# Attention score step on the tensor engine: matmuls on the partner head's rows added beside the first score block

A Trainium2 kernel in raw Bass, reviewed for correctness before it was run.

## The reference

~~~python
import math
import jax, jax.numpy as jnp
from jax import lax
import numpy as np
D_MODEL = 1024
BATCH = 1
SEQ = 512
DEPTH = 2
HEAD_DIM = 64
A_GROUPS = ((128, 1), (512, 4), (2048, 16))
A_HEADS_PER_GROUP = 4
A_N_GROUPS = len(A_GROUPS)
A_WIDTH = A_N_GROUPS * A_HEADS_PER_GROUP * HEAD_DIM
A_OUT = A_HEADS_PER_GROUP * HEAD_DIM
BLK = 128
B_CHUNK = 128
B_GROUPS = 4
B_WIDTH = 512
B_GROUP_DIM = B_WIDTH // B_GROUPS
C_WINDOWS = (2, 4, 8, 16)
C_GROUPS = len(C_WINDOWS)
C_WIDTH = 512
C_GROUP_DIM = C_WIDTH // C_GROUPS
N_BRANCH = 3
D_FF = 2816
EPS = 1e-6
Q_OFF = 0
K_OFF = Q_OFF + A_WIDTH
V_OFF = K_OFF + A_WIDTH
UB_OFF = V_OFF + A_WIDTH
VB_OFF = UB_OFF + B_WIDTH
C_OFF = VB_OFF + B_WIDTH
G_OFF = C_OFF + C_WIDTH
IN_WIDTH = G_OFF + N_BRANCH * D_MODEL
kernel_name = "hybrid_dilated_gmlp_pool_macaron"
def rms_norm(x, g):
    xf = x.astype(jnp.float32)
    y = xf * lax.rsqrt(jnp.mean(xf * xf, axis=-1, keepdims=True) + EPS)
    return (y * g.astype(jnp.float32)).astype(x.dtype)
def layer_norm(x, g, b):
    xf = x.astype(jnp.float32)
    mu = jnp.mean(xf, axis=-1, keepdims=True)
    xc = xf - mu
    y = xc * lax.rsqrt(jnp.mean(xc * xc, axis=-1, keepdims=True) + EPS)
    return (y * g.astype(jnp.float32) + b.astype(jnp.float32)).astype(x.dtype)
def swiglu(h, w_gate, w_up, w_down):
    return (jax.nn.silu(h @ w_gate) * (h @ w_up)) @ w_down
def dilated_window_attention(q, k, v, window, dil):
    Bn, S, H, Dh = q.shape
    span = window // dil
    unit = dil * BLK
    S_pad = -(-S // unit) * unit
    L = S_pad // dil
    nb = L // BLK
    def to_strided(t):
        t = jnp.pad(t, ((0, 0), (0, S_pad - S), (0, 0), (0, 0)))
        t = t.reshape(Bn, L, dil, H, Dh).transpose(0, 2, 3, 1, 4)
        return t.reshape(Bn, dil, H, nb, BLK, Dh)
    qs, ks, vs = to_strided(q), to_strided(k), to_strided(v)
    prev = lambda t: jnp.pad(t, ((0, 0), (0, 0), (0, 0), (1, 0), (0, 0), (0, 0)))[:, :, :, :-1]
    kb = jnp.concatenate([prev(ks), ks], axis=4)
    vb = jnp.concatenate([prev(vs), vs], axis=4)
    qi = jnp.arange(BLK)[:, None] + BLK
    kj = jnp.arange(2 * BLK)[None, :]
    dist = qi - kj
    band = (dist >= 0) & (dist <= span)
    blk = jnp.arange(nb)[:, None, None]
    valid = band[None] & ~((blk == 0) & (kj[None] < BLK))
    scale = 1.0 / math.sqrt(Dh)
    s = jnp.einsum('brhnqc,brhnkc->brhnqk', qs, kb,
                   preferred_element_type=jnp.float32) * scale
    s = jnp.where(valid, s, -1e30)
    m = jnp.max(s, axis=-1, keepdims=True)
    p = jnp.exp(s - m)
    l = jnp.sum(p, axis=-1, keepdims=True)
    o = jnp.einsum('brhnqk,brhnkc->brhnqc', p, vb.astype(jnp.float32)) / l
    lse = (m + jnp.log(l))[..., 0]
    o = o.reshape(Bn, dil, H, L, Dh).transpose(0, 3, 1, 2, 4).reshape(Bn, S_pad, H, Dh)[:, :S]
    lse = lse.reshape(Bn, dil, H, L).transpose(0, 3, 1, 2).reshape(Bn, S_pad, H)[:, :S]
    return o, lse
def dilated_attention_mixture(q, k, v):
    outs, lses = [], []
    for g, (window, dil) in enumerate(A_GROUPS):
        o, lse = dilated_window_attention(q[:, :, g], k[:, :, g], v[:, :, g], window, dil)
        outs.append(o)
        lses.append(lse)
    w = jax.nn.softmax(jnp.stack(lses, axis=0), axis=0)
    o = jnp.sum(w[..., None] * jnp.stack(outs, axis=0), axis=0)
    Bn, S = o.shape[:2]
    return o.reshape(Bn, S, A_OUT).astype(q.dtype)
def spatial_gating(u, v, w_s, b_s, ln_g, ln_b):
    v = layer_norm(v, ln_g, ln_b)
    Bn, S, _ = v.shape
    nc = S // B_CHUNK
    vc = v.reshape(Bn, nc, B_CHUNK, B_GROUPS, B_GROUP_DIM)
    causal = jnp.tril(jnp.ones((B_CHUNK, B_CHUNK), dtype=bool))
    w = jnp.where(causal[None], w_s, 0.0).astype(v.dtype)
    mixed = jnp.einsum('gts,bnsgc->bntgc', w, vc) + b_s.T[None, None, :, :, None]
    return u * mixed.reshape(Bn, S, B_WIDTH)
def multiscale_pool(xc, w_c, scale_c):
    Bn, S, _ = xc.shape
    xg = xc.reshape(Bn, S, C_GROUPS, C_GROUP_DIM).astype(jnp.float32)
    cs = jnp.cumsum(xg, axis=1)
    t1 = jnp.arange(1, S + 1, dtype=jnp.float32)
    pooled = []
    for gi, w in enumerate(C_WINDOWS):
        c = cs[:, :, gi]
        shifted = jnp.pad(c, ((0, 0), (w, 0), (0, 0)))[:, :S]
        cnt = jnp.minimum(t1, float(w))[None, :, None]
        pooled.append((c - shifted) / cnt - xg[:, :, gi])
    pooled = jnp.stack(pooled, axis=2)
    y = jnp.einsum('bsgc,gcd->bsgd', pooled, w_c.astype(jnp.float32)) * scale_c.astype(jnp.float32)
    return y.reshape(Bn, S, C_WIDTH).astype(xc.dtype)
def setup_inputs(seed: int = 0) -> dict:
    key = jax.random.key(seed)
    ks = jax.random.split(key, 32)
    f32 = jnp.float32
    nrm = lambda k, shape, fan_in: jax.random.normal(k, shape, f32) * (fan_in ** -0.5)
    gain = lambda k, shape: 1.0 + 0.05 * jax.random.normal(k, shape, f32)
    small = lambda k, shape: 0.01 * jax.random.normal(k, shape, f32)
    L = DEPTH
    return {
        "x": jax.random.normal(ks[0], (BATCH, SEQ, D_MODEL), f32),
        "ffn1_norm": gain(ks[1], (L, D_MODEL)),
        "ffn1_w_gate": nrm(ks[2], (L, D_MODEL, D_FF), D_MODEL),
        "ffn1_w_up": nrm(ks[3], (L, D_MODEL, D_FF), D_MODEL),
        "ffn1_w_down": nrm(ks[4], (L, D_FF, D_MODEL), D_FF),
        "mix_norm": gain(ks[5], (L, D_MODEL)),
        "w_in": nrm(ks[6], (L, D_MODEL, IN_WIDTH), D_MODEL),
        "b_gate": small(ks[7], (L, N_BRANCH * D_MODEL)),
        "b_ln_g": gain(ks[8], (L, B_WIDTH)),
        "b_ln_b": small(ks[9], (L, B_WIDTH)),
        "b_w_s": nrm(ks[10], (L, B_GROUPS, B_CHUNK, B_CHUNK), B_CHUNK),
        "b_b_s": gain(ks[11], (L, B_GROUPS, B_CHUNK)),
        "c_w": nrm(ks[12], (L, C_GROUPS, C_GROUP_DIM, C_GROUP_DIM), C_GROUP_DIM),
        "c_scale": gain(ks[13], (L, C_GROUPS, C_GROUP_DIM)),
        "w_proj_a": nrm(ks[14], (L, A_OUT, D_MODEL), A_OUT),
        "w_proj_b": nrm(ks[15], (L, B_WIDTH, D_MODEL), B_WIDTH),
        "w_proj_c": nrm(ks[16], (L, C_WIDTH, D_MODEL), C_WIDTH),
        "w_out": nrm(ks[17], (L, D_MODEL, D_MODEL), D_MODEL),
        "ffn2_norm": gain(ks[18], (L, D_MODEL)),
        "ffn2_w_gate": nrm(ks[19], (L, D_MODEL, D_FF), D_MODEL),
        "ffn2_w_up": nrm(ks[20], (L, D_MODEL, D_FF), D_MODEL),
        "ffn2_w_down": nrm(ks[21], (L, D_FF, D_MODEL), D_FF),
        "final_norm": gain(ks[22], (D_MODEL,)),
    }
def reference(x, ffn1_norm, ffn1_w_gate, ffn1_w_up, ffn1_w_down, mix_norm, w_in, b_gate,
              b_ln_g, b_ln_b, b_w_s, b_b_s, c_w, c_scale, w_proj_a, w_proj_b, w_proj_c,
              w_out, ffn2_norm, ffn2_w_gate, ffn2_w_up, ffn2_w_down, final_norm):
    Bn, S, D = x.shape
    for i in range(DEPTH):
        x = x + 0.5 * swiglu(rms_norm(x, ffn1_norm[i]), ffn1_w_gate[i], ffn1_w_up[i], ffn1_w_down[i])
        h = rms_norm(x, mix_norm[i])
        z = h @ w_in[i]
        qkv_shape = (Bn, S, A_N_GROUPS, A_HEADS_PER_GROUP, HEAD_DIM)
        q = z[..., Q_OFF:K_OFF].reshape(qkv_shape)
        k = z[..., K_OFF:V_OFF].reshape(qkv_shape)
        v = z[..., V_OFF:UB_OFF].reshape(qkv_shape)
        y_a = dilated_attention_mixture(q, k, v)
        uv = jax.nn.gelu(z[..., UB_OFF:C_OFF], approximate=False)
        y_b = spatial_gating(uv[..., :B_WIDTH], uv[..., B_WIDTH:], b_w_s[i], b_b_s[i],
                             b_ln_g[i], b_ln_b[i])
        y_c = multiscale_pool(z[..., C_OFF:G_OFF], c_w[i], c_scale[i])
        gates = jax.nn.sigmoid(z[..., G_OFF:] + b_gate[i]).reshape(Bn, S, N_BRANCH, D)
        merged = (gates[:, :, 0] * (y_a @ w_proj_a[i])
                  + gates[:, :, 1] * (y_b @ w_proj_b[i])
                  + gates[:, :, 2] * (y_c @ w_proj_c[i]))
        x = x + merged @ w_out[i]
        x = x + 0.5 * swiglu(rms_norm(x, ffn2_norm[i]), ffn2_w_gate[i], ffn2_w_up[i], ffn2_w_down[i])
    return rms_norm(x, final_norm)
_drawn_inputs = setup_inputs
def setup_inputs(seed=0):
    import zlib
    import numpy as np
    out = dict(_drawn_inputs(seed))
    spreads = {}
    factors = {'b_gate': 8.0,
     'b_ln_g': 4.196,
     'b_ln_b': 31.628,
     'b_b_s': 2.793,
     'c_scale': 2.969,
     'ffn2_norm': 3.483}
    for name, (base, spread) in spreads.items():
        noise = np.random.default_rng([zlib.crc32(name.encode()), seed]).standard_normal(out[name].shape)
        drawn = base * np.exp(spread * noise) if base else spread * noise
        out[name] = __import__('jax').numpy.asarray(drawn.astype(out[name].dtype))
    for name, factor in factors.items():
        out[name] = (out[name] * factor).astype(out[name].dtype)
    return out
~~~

****

**WORK TASK:**
Every line that holds the word "append" should be copied from the records.

**ANSWER SECTION:**
        outs.append(o)
        lses.append(lse)
        pooled.append((c - shifted) / cnt - xg[:, :, gi])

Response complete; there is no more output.